### Brief
Repeat the stretch of entries below from the line with "-730,10 +752,7 @@" through the line with "act.activation(h_nat[:, half *". Include both ends and add nothing.

### Information supplied
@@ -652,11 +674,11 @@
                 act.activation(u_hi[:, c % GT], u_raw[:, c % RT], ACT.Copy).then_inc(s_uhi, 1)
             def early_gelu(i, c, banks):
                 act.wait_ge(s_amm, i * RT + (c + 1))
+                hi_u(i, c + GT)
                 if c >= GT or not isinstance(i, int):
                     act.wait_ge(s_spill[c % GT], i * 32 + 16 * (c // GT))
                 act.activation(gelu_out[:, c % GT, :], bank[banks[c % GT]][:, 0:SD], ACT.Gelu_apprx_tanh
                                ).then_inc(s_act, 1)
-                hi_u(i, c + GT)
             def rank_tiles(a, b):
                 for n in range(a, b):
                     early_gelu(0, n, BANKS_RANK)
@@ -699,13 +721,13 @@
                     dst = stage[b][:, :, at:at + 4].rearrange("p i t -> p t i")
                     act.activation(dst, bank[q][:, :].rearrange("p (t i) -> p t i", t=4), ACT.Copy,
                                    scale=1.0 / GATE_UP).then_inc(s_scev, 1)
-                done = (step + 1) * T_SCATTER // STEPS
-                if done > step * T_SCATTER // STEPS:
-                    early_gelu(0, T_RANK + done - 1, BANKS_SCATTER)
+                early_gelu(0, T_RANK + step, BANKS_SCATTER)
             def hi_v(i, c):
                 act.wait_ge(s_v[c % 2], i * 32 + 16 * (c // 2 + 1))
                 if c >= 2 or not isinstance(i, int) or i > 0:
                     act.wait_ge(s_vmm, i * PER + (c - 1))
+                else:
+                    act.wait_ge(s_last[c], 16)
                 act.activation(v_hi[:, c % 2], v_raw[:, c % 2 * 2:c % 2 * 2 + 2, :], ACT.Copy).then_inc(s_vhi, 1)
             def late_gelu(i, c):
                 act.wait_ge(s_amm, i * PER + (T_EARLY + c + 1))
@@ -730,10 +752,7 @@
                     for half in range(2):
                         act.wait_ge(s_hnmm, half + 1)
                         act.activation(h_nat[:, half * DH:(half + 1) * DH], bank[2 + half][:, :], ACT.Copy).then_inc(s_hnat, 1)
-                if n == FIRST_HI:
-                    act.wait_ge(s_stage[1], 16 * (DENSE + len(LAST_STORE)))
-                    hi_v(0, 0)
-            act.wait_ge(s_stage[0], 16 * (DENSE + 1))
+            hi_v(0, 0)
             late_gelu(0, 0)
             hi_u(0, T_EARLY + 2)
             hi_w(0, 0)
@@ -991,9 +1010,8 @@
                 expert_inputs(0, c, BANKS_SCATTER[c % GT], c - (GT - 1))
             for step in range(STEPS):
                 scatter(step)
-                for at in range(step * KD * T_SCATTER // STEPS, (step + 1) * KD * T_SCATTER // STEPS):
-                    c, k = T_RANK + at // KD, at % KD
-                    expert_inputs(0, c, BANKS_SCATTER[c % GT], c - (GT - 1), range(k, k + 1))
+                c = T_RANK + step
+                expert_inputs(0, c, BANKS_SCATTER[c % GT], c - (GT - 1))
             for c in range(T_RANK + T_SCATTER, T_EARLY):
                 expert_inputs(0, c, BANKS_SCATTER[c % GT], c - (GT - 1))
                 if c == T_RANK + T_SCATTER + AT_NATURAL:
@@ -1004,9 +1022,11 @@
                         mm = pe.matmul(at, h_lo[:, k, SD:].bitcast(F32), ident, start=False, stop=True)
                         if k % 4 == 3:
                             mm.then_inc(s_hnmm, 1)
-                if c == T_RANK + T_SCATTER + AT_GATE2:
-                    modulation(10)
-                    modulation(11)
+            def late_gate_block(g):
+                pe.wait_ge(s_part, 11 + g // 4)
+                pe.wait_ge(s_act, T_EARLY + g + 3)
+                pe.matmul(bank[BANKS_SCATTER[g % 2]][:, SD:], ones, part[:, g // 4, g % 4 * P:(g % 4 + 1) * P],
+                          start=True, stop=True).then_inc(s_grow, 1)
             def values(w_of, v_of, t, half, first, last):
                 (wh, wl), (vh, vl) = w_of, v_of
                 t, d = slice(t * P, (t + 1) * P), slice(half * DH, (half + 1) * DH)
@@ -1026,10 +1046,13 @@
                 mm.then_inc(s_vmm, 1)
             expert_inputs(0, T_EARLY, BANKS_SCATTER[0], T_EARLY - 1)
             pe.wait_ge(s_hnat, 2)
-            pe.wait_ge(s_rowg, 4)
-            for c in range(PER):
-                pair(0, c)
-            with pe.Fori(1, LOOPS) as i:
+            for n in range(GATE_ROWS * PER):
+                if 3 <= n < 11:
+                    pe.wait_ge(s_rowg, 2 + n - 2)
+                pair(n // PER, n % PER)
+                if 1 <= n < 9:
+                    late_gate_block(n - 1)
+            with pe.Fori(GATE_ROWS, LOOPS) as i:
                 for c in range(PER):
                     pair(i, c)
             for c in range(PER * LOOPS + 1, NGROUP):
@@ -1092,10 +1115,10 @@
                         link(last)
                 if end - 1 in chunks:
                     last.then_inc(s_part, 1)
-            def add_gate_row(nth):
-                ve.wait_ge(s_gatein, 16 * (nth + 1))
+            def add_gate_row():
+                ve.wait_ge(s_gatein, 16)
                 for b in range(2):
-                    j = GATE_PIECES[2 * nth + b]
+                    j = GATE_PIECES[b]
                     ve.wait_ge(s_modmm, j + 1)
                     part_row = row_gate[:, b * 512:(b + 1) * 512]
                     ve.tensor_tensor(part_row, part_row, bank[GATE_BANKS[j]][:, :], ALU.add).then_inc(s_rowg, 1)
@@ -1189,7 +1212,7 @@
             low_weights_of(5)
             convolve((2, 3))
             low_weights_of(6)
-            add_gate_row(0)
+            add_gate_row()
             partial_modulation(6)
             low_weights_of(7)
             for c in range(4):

### Reply to the task
@@ -730,10 +752,7 @@
                     for half in range(2):
                         act.wait_ge(s_hnmm, half + 1)
                         act.activation(h_nat[:, half * DH:(half + 1) * DH], bank[2 + half][:, :], ACT.Copy).then_inc(s_hnat, 1)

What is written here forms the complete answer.